━━ Supplied records
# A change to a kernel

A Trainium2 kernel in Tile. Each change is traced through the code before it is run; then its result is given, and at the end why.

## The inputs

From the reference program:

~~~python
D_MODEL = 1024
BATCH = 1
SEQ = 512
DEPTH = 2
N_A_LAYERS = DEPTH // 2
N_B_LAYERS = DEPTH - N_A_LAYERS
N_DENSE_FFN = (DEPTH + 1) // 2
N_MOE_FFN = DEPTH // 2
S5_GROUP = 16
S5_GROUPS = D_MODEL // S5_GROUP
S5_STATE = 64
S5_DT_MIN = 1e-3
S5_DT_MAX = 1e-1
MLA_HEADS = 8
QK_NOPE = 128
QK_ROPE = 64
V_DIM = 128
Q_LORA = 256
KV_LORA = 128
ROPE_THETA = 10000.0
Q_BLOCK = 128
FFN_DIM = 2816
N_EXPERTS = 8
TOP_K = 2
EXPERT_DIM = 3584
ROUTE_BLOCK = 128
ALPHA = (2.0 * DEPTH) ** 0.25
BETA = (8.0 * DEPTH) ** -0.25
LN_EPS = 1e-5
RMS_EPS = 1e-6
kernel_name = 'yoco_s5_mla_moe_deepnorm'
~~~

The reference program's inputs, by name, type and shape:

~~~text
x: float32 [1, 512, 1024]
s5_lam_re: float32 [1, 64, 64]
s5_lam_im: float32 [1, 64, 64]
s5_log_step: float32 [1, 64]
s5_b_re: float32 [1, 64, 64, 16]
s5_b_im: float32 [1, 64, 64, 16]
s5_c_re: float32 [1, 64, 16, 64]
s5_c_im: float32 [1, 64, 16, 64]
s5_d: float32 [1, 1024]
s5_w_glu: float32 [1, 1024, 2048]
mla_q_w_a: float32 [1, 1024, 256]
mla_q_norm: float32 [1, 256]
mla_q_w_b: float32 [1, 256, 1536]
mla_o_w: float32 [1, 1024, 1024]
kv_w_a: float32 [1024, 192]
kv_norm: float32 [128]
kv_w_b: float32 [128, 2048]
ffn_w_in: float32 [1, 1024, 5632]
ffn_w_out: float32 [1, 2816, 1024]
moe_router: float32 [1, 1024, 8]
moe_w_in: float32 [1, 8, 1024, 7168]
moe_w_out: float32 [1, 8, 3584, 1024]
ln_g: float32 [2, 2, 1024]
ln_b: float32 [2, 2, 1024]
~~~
━━━━
━━ Supplied records
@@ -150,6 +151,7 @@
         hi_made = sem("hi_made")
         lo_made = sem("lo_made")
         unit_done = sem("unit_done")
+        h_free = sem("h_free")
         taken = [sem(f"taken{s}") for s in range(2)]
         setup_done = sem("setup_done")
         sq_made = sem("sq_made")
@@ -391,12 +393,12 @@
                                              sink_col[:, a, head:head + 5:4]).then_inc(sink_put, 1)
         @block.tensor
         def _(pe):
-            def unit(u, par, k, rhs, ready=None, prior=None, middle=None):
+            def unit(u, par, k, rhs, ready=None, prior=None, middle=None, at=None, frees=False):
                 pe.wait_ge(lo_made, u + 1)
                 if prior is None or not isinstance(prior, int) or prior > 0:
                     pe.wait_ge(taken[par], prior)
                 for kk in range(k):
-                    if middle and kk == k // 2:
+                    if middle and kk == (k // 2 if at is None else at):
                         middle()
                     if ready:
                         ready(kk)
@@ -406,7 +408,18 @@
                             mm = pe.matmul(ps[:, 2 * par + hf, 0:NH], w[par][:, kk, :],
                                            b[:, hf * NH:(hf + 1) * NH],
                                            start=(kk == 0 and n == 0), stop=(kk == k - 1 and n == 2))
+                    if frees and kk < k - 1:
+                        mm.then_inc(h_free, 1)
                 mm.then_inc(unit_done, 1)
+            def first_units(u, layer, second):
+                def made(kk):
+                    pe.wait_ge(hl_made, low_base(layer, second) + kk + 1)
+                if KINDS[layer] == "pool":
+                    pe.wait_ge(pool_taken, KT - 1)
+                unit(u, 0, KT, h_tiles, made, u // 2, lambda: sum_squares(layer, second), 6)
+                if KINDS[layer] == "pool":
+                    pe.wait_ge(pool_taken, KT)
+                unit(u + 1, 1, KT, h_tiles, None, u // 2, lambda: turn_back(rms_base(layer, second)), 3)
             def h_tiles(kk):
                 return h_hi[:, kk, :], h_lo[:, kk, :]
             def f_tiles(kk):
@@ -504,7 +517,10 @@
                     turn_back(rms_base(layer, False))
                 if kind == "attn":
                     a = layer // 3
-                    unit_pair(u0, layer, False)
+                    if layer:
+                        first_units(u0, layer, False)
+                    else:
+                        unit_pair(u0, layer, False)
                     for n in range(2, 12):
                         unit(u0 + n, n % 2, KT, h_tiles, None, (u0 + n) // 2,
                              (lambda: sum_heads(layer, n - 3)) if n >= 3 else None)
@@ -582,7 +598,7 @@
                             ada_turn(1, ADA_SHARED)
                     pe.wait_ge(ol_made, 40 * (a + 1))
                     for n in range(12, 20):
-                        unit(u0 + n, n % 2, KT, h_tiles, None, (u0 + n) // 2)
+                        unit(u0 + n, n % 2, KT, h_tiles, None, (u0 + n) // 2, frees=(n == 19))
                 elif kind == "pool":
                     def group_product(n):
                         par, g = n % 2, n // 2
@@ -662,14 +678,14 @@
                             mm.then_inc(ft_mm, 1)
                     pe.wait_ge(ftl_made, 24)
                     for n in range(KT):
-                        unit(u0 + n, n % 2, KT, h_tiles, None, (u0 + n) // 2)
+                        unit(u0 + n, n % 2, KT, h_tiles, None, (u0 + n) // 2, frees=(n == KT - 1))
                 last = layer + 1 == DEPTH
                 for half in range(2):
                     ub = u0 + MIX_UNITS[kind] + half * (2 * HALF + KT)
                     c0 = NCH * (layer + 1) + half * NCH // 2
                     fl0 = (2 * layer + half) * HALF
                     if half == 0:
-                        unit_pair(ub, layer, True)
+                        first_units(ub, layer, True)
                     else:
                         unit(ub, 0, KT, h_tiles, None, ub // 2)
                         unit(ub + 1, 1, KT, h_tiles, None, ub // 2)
━━━━
### How to complete this task
Using the data above, reproduce exactly the lines from the line that contains "# A change to a kernel" through the line that contains "S5_GROUP = 16", including both.

### Answer below
# A change to a kernel

A Trainium2 kernel in Tile. Each change is traced through the code before it is run; then its result is given, and at the end why.

## The inputs

From the reference program:

~~~python
D_MODEL = 1024
BATCH = 1
SEQ = 512
DEPTH = 2
N_A_LAYERS = DEPTH // 2
N_B_LAYERS = DEPTH - N_A_LAYERS
N_DENSE_FFN = (DEPTH + 1) // 2
N_MOE_FFN = DEPTH // 2
S5_GROUP = 16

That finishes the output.